Exercise material below:

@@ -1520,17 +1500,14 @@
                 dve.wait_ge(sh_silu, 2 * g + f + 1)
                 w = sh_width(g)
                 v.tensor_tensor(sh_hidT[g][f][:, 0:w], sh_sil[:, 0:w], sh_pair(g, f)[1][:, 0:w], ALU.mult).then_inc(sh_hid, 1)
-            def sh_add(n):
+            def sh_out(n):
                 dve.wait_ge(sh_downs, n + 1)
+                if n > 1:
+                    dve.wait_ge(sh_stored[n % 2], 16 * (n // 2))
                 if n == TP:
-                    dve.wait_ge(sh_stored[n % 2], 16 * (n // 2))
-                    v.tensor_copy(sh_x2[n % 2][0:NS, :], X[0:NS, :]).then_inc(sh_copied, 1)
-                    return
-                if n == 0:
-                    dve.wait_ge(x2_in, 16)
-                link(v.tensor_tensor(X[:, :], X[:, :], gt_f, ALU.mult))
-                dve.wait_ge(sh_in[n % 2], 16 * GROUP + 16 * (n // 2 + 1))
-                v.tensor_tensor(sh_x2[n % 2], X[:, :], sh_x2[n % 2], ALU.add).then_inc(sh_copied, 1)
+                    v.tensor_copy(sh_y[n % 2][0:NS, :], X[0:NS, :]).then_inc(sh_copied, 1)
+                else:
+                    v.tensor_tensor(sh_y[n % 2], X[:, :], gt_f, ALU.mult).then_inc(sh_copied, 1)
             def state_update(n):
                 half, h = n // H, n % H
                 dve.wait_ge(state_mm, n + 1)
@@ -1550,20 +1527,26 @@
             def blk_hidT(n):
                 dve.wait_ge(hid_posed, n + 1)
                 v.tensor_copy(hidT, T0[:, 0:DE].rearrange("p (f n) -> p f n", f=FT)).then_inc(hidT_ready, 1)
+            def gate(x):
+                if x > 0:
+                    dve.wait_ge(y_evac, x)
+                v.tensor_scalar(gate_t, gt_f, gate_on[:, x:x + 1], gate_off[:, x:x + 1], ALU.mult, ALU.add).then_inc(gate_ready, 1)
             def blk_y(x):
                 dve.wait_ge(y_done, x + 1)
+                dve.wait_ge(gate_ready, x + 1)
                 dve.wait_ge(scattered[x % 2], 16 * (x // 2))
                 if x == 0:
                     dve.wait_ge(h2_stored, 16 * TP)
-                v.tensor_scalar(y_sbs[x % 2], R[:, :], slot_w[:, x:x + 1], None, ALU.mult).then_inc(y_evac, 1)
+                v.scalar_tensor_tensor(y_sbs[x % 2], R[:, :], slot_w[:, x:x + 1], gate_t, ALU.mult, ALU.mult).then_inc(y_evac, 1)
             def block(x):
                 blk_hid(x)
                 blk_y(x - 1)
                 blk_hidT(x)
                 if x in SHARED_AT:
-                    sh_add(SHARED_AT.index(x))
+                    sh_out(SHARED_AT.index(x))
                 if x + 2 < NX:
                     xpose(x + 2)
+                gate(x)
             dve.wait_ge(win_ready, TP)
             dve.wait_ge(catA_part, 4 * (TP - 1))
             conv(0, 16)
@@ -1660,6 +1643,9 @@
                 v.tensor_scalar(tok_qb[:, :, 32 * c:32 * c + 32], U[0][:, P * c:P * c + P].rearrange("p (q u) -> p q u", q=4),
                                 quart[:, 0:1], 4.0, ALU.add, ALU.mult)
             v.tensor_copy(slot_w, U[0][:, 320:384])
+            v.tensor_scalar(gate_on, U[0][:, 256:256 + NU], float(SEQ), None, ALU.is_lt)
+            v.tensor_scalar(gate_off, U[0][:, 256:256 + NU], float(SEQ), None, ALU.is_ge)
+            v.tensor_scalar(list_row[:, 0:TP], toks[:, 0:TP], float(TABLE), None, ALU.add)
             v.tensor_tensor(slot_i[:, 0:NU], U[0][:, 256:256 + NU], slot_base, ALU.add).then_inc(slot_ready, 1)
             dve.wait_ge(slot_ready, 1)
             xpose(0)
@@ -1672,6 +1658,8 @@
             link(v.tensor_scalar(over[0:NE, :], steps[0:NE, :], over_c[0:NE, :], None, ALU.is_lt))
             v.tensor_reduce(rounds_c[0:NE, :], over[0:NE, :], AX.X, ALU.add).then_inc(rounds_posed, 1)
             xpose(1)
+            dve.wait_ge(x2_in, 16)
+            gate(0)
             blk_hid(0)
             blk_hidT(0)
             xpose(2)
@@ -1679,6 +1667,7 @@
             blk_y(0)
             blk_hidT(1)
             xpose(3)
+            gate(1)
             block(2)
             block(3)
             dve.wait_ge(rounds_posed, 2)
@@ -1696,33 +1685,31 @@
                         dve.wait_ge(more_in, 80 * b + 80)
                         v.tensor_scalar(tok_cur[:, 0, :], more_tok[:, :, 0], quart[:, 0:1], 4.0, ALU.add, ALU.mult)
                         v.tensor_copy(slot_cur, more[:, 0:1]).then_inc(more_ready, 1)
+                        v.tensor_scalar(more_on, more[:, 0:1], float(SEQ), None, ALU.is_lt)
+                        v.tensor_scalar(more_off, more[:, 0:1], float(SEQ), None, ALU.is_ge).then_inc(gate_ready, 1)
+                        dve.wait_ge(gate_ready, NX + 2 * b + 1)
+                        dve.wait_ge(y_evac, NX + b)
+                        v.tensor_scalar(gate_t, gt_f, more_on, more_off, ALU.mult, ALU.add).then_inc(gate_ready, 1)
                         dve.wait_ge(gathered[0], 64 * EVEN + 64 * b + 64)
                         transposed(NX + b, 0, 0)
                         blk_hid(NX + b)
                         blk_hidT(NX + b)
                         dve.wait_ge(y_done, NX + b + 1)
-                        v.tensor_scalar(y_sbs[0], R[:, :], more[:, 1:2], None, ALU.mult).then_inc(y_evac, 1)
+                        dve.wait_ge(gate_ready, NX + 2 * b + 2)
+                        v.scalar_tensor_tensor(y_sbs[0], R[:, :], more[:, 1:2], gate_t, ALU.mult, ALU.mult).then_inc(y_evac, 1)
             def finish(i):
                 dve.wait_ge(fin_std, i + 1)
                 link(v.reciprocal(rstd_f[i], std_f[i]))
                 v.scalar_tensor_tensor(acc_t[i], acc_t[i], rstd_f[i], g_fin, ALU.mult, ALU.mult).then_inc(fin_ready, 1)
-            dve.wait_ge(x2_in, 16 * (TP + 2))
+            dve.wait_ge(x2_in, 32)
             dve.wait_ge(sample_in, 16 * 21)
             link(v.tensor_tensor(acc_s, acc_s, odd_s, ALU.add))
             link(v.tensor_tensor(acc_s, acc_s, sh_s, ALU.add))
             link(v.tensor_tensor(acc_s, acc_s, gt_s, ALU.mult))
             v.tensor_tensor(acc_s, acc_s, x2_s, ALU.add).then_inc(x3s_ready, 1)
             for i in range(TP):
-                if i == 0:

End of Exercise material.

● What is being asked
Above are the records; reproduce all of them exactly.

● Your solution
@@ -1520,17 +1500,14 @@
                 dve.wait_ge(sh_silu, 2 * g + f + 1)
                 w = sh_width(g)
                 v.tensor_tensor(sh_hidT[g][f][:, 0:w], sh_sil[:, 0:w], sh_pair(g, f)[1][:, 0:w], ALU.mult).then_inc(sh_hid, 1)
-            def sh_add(n):
+            def sh_out(n):
                 dve.wait_ge(sh_downs, n + 1)
+                if n > 1:
+                    dve.wait_ge(sh_stored[n % 2], 16 * (n // 2))
                 if n == TP:
-                    dve.wait_ge(sh_stored[n % 2], 16 * (n // 2))
-                    v.tensor_copy(sh_x2[n % 2][0:NS, :], X[0:NS, :]).then_inc(sh_copied, 1)
-                    return
-                if n == 0:
-                    dve.wait_ge(x2_in, 16)
-                link(v.tensor_tensor(X[:, :], X[:, :], gt_f, ALU.mult))
-                dve.wait_ge(sh_in[n % 2], 16 * GROUP + 16 * (n // 2 + 1))
-                v.tensor_tensor(sh_x2[n % 2], X[:, :], sh_x2[n % 2], ALU.add).then_inc(sh_copied, 1)
+                    v.tensor_copy(sh_y[n % 2][0:NS, :], X[0:NS, :]).then_inc(sh_copied, 1)
+                else:
+                    v.tensor_tensor(sh_y[n % 2], X[:, :], gt_f, ALU.mult).then_inc(sh_copied, 1)
             def state_update(n):
                 half, h = n // H, n % H
                 dve.wait_ge(state_mm, n + 1)
@@ -1550,20 +1527,26 @@
             def blk_hidT(n):
                 dve.wait_ge(hid_posed, n + 1)
                 v.tensor_copy(hidT, T0[:, 0:DE].rearrange("p (f n) -> p f n", f=FT)).then_inc(hidT_ready, 1)
+            def gate(x):
+                if x > 0:
+                    dve.wait_ge(y_evac, x)
+                v.tensor_scalar(gate_t, gt_f, gate_on[:, x:x + 1], gate_off[:, x:x + 1], ALU.mult, ALU.add).then_inc(gate_ready, 1)
             def blk_y(x):
                 dve.wait_ge(y_done, x + 1)
+                dve.wait_ge(gate_ready, x + 1)
                 dve.wait_ge(scattered[x % 2], 16 * (x // 2))
                 if x == 0:
                     dve.wait_ge(h2_stored, 16 * TP)
-                v.tensor_scalar(y_sbs[x % 2], R[:, :], slot_w[:, x:x + 1], None, ALU.mult).then_inc(y_evac, 1)
+                v.scalar_tensor_tensor(y_sbs[x % 2], R[:, :], slot_w[:, x:x + 1], gate_t, ALU.mult, ALU.mult).then_inc(y_evac, 1)
             def block(x):
                 blk_hid(x)
                 blk_y(x - 1)
                 blk_hidT(x)
                 if x in SHARED_AT:
-                    sh_add(SHARED_AT.index(x))
+                    sh_out(SHARED_AT.index(x))
                 if x + 2 < NX:
                     xpose(x + 2)
+                gate(x)
             dve.wait_ge(win_ready, TP)
             dve.wait_ge(catA_part, 4 * (TP - 1))
             conv(0, 16)
@@ -1660,6 +1643,9 @@
                 v.tensor_scalar(tok_qb[:, :, 32 * c:32 * c + 32], U[0][:, P * c:P * c + P].rearrange("p (q u) -> p q u", q=4),
                                 quart[:, 0:1], 4.0, ALU.add, ALU.mult)
             v.tensor_copy(slot_w, U[0][:, 320:384])
+            v.tensor_scalar(gate_on, U[0][:, 256:256 + NU], float(SEQ), None, ALU.is_lt)
+            v.tensor_scalar(gate_off, U[0][:, 256:256 + NU], float(SEQ), None, ALU.is_ge)
+            v.tensor_scalar(list_row[:, 0:TP], toks[:, 0:TP], float(TABLE), None, ALU.add)
             v.tensor_tensor(slot_i[:, 0:NU], U[0][:, 256:256 + NU], slot_base, ALU.add).then_inc(slot_ready, 1)
             dve.wait_ge(slot_ready, 1)
             xpose(0)
@@ -1672,6 +1658,8 @@
             link(v.tensor_scalar(over[0:NE, :], steps[0:NE, :], over_c[0:NE, :], None, ALU.is_lt))
             v.tensor_reduce(rounds_c[0:NE, :], over[0:NE, :], AX.X, ALU.add).then_inc(rounds_posed, 1)
             xpose(1)
+            dve.wait_ge(x2_in, 16)
+            gate(0)
             blk_hid(0)
             blk_hidT(0)
             xpose(2)
@@ -1679,6 +1667,7 @@
             blk_y(0)
             blk_hidT(1)
             xpose(3)
+            gate(1)
             block(2)
             block(3)
             dve.wait_ge(rounds_posed, 2)
@@ -1696,33 +1685,31 @@
                         dve.wait_ge(more_in, 80 * b + 80)
                         v.tensor_scalar(tok_cur[:, 0, :], more_tok[:, :, 0], quart[:, 0:1], 4.0, ALU.add, ALU.mult)
                         v.tensor_copy(slot_cur, more[:, 0:1]).then_inc(more_ready, 1)
+                        v.tensor_scalar(more_on, more[:, 0:1], float(SEQ), None, ALU.is_lt)
+                        v.tensor_scalar(more_off, more[:, 0:1], float(SEQ), None, ALU.is_ge).then_inc(gate_ready, 1)
+                        dve.wait_ge(gate_ready, NX + 2 * b + 1)
+                        dve.wait_ge(y_evac, NX + b)
+                        v.tensor_scalar(gate_t, gt_f, more_on, more_off, ALU.mult, ALU.add).then_inc(gate_ready, 1)
                         dve.wait_ge(gathered[0], 64 * EVEN + 64 * b + 64)
                         transposed(NX + b, 0, 0)
                         blk_hid(NX + b)
                         blk_hidT(NX + b)
                         dve.wait_ge(y_done, NX + b + 1)
-                        v.tensor_scalar(y_sbs[0], R[:, :], more[:, 1:2], None, ALU.mult).then_inc(y_evac, 1)
+                        dve.wait_ge(gate_ready, NX + 2 * b + 2)
+                        v.scalar_tensor_tensor(y_sbs[0], R[:, :], more[:, 1:2], gate_t, ALU.mult, ALU.mult).then_inc(y_evac, 1)
             def finish(i):
                 dve.wait_ge(fin_std, i + 1)
                 link(v.reciprocal(rstd_f[i], std_f[i]))
                 v.scalar_tensor_tensor(acc_t[i], acc_t[i], rstd_f[i], g_fin, ALU.mult, ALU.mult).then_inc(fin_ready, 1)
-            dve.wait_ge(x2_in, 16 * (TP + 2))
+            dve.wait_ge(x2_in, 32)
             dve.wait_ge(sample_in, 16 * 21)
             link(v.tensor_tensor(acc_s, acc_s, odd_s, ALU.add))
             link(v.tensor_tensor(acc_s, acc_s, sh_s, ALU.add))
             link(v.tensor_tensor(acc_s, acc_s, gt_s, ALU.mult))
             v.tensor_tensor(acc_s, acc_s, x2_s, ALU.add).then_inc(x3s_ready, 1)
             for i in range(TP):
-                if i == 0:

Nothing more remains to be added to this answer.